• _Required work_:
Would you please repeat the data exactly as given?

• _Provided data_:
== Segment start ==
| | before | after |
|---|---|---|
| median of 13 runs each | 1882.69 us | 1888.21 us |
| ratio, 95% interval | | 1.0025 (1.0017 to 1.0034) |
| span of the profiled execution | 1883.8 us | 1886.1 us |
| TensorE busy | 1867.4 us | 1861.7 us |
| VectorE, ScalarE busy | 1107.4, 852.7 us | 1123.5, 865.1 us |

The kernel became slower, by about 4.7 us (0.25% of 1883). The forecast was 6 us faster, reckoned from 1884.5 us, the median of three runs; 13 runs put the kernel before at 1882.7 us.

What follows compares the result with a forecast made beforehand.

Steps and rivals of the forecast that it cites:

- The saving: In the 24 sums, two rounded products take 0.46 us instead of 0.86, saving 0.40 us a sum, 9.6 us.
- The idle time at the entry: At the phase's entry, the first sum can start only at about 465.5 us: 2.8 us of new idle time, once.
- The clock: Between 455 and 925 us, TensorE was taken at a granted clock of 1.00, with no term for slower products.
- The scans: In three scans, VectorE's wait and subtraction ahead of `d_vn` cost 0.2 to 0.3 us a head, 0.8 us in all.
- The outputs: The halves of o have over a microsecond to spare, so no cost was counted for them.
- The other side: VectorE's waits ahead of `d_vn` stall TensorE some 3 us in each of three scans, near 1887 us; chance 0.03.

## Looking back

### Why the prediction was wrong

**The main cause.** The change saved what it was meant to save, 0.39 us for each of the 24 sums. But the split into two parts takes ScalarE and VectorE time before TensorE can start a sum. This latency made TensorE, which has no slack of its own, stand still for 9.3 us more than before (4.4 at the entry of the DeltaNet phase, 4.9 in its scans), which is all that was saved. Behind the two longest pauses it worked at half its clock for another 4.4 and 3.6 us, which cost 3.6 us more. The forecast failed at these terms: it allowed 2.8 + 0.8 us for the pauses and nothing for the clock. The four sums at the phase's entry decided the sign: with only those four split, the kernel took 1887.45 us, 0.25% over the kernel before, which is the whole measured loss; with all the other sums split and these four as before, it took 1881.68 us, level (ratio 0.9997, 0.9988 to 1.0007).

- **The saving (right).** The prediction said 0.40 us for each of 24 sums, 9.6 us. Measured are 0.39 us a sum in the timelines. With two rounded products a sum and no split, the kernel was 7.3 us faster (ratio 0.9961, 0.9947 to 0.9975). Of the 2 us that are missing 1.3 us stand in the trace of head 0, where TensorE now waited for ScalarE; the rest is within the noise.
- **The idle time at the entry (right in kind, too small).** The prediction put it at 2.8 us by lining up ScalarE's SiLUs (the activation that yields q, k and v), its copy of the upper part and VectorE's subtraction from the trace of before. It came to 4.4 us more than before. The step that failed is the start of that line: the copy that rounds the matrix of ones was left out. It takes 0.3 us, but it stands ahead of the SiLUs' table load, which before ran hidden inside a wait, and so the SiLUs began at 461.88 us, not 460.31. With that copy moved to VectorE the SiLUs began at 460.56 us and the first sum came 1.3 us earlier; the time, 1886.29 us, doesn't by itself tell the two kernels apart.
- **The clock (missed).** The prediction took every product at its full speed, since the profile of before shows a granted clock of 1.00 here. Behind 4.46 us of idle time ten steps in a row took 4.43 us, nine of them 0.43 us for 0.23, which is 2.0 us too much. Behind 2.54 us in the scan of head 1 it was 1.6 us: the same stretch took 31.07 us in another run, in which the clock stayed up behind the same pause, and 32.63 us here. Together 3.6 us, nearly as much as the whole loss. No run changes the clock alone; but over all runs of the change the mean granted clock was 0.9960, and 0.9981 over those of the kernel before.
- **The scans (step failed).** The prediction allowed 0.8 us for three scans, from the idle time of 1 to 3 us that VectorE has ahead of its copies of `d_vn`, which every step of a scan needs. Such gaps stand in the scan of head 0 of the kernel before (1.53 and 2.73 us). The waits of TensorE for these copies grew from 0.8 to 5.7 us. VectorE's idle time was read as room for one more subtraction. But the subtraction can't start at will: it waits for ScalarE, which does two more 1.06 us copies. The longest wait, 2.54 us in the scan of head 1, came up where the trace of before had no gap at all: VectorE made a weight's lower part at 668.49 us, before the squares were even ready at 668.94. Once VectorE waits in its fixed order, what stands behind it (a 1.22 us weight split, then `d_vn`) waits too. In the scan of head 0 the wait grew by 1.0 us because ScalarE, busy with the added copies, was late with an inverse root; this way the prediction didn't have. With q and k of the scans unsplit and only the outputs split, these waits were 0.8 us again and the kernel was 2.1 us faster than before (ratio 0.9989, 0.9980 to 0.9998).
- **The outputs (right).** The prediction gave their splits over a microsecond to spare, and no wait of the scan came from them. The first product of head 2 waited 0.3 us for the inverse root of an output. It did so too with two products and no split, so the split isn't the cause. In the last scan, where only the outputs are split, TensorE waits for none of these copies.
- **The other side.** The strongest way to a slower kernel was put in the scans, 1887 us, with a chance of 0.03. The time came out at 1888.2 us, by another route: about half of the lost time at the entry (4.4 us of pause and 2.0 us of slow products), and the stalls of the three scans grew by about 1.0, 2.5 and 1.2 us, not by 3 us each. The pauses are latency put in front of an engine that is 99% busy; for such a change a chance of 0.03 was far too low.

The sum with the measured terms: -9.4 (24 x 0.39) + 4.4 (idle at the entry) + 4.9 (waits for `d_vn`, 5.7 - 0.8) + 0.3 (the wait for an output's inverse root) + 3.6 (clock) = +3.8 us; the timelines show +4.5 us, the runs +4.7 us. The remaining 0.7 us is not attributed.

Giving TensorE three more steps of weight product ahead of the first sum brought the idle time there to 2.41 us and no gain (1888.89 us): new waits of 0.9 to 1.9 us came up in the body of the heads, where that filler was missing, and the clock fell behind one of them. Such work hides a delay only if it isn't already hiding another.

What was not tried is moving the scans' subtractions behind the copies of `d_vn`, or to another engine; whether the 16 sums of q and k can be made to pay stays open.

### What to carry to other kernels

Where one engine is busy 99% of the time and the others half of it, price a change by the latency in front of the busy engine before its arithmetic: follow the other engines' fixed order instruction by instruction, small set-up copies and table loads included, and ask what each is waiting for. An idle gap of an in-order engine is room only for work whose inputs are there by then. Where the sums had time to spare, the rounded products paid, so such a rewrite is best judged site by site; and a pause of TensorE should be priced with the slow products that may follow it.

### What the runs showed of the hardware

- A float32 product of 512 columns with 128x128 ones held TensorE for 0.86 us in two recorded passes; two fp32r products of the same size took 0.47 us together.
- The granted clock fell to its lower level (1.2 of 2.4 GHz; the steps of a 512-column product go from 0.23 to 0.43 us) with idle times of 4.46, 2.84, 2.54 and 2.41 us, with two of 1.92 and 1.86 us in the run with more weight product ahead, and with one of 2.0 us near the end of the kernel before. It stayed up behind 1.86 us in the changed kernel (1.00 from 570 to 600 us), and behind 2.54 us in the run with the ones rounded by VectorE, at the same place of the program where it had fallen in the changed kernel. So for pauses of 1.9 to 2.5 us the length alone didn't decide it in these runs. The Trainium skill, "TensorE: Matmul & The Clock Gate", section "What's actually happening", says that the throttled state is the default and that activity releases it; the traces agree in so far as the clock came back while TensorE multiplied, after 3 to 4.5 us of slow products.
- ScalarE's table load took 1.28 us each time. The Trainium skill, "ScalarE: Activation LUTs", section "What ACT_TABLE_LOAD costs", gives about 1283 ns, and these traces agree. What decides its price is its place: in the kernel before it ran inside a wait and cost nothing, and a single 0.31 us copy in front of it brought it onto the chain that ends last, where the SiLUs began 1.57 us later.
== Segment end ==
• _Task response_:
| | before | after |
|---|---|---|
| median of 13 runs each | 1882.69 us | 1888.21 us |
| ratio, 95% interval | | 1.0025 (1.0017 to 1.0034) |
| span of the profiled execution | 1883.8 us | 1886.1 us |
| TensorE busy | 1867.4 us | 1861.7 us |
| VectorE, ScalarE busy | 1107.4, 852.7 us | 1123.5, 865.1 us |

The kernel became slower, by about 4.7 us (0.25% of 1883). The forecast was 6 us faster, reckoned from 1884.5 us, the median of three runs; 13 runs put the kernel before at 1882.7 us.

What follows compares the result with a forecast made beforehand.

Steps and rivals of the forecast that it cites:

- The saving: In the 24 sums, two rounded products take 0.46 us instead of 0.86, saving 0.40 us a sum, 9.6 us.
- The idle time at the entry: At the phase's entry, the first sum can start only at about 465.5 us: 2.8 us of new idle time, once.
- The clock: Between 455 and 925 us, TensorE was taken at a granted clock of 1.00, with no term for slower products.
- The scans: In three scans, VectorE's wait and subtraction ahead of `d_vn` cost 0.2 to 0.3 us a head, 0.8 us in all.
- The outputs: The halves of o have over a microsecond to spare, so no cost was counted for them.
- The other side: VectorE's waits ahead of `d_vn` stall TensorE some 3 us in each of three scans, near 1887 us; chance 0.03.

## Looking back

### Why the prediction was wrong

**The main cause.** The change saved what it was meant to save, 0.39 us for each of the 24 sums. But the split into two parts takes ScalarE and VectorE time before TensorE can start a sum. This latency made TensorE, which has no slack of its own, stand still for 9.3 us more than before (4.4 at the entry of the DeltaNet phase, 4.9 in its scans), which is all that was saved. Behind the two longest pauses it worked at half its clock for another 4.4 and 3.6 us, which cost 3.6 us more. The forecast failed at these terms: it allowed 2.8 + 0.8 us for the pauses and nothing for the clock. The four sums at the phase's entry decided the sign: with only those four split, the kernel took 1887.45 us, 0.25% over the kernel before, which is the whole measured loss; with all the other sums split and these four as before, it took 1881.68 us, level (ratio 0.9997, 0.9988 to 1.0007).

- **The saving (right).** The prediction said 0.40 us for each of 24 sums, 9.6 us. Measured are 0.39 us a sum in the timelines. With two rounded products a sum and no split, the kernel was 7.3 us faster (ratio 0.9961, 0.9947 to 0.9975). Of the 2 us that are missing 1.3 us stand in the trace of head 0, where TensorE now waited for ScalarE; the rest is within the noise.
- **The idle time at the entry (right in kind, too small).** The prediction put it at 2.8 us by lining up ScalarE's SiLUs (the activation that yields q, k and v), its copy of the upper part and VectorE's subtraction from the trace of before. It came to 4.4 us more than before. The step that failed is the start of that line: the copy that rounds the matrix of ones was left out. It takes 0.3 us, but it stands ahead of the SiLUs' table load, which before ran hidden inside a wait, and so the SiLUs began at 461.88 us, not 460.31. With that copy moved to VectorE the SiLUs began at 460.56 us and the first sum came 1.3 us earlier; the time, 1886.29 us, doesn't by itself tell the two kernels apart.
- **The clock (missed).** The prediction took every product at its full speed, since the profile of before shows a granted clock of 1.00 here. Behind 4.46 us of idle time ten steps in a row took 4.43 us, nine of them 0.43 us for 0.23, which is 2.0 us too much. Behind 2.54 us in the scan of head 1 it was 1.6 us: the same stretch took 31.07 us in another run, in which the clock stayed up behind the same pause, and 32.63 us here. Together 3.6 us, nearly as much as the whole loss. No run changes the clock alone; but over all runs of the change the mean granted clock was 0.9960, and 0.9981 over those of the kernel before.
- **The scans (step failed).** The prediction allowed 0.8 us for three scans, from the idle time of 1 to 3 us that VectorE has ahead of its copies of `d_vn`, which every step of a scan needs. Such gaps stand in the scan of head 0 of the kernel before (1.53 and 2.73 us). The waits of TensorE for these copies grew from 0.8 to 5.7 us. VectorE's idle time was read as room for one more subtraction. But the subtraction can't start at will: it waits for ScalarE, which does two more 1.06 us copies. The longest wait, 2.54 us in the scan of head 1, came up where the trace of before had no gap at all: VectorE made a weight's lower part at 668.49 us, before the squares were even ready at 668.94. Once VectorE waits in its fixed order, what stands behind it (a 1.22 us weight split, then `d_vn`) waits too. In the scan of head 0 the wait grew by 1.0 us because ScalarE, busy with the added copies, was late with an inverse root; this way the prediction didn't have. With q and k of the scans unsplit and only the outputs split, these waits were 0.8 us again and the kernel was 2.1 us faster than before (ratio 0.9989, 0.9980 to 0.9998).
- **The outputs (right).** The prediction gave their splits over a microsecond to spare, and no wait of the scan came from them. The first product of head 2 waited 0.3 us for the inverse root of an output. It did so too with two products and no split, so the split isn't the cause. In the last scan, where only the outputs are split, TensorE waits for none of these copies.
- **The other side.** The strongest way to a slower kernel was put in the scans, 1887 us, with a chance of 0.03. The time came out at 1888.2 us, by another route: about half of the lost time at the entry (4.4 us of pause and 2.0 us of slow products), and the stalls of the three scans grew by about 1.0, 2.5 and 1.2 us, not by 3 us each. The pauses are latency put in front of an engine that is 99% busy; for such a change a chance of 0.03 was far too low.

The sum with the measured terms: -9.4 (24 x 0.39) + 4.4 (idle at the entry) + 4.9 (waits for `d_vn`, 5.7 - 0.8) + 0.3 (the wait for an output's inverse root) + 3.6 (clock) = +3.8 us; the timelines show +4.5 us, the runs +4.7 us. The remaining 0.7 us is not attributed.

Giving TensorE three more steps of weight product ahead of the first sum brought the idle time there to 2.41 us and no gain (1888.89 us): new waits of 0.9 to 1.9 us came up in the body of the heads, where that filler was missing, and the clock fell behind one of them. Such work hides a delay only if it isn't already hiding another.

What was not tried is moving the scans' subtractions behind the copies of `d_vn`, or to another engine; whether the 16 sums of q and k can be made to pay stays open.

### What to carry to other kernels

Where one engine is busy 99% of the time and the others half of it, price a change by the latency in front of the busy engine before its arithmetic: follow the other engines' fixed order instruction by instruction, small set-up copies and table loads included, and ask what each is waiting for. An idle gap of an in-order engine is room only for work whose inputs are there by then. Where the sums had time to spare, the rounded products paid, so such a rewrite is best judged site by site; and a pause of TensorE should be priced with the slow products that may follow it.

### What the runs showed of the hardware

- A float32 product of 512 columns with 128x128 ones held TensorE for 0.86 us in two recorded passes; two fp32r products of the same size took 0.47 us together.
- The granted clock fell to its lower level (1.2 of 2.4 GHz; the steps of a 512-column product go from 0.23 to 0.43 us) with idle times of 4.46, 2.84, 2.54 and 2.41 us, with two of 1.92 and 1.86 us in the run with more weight product ahead, and with one of 2.0 us near the end of the kernel before. It stayed up behind 1.86 us in the changed kernel (1.00 from 570 to 600 us), and behind 2.54 us in the run with the ones rounded by VectorE, at the same place of the program where it had fallen in the changed kernel. So for pauses of 1.9 to 2.5 us the length alone didn't decide it in these runs. The Trainium skill, "TensorE: Matmul & The Clock Gate", section "What's actually happening", says that the throttled state is the default and that activity releases it; the traces agree in so far as the clock came back while TensorE multiplied, after 3 to 4.5 us of slow products.
- ScalarE's table load took 1.28 us each time. The Trainium skill, "ScalarE: Activation LUTs", section "What ACT_TABLE_LOAD costs", gives about 1283 ns, and these traces agree. What decides its price is its place: in the kernel before it ran inside a wait and cost nothing, and a single 0.31 us copy in front of it brought it onto the chain that ends last, where the SiLUs began 1.57 us later.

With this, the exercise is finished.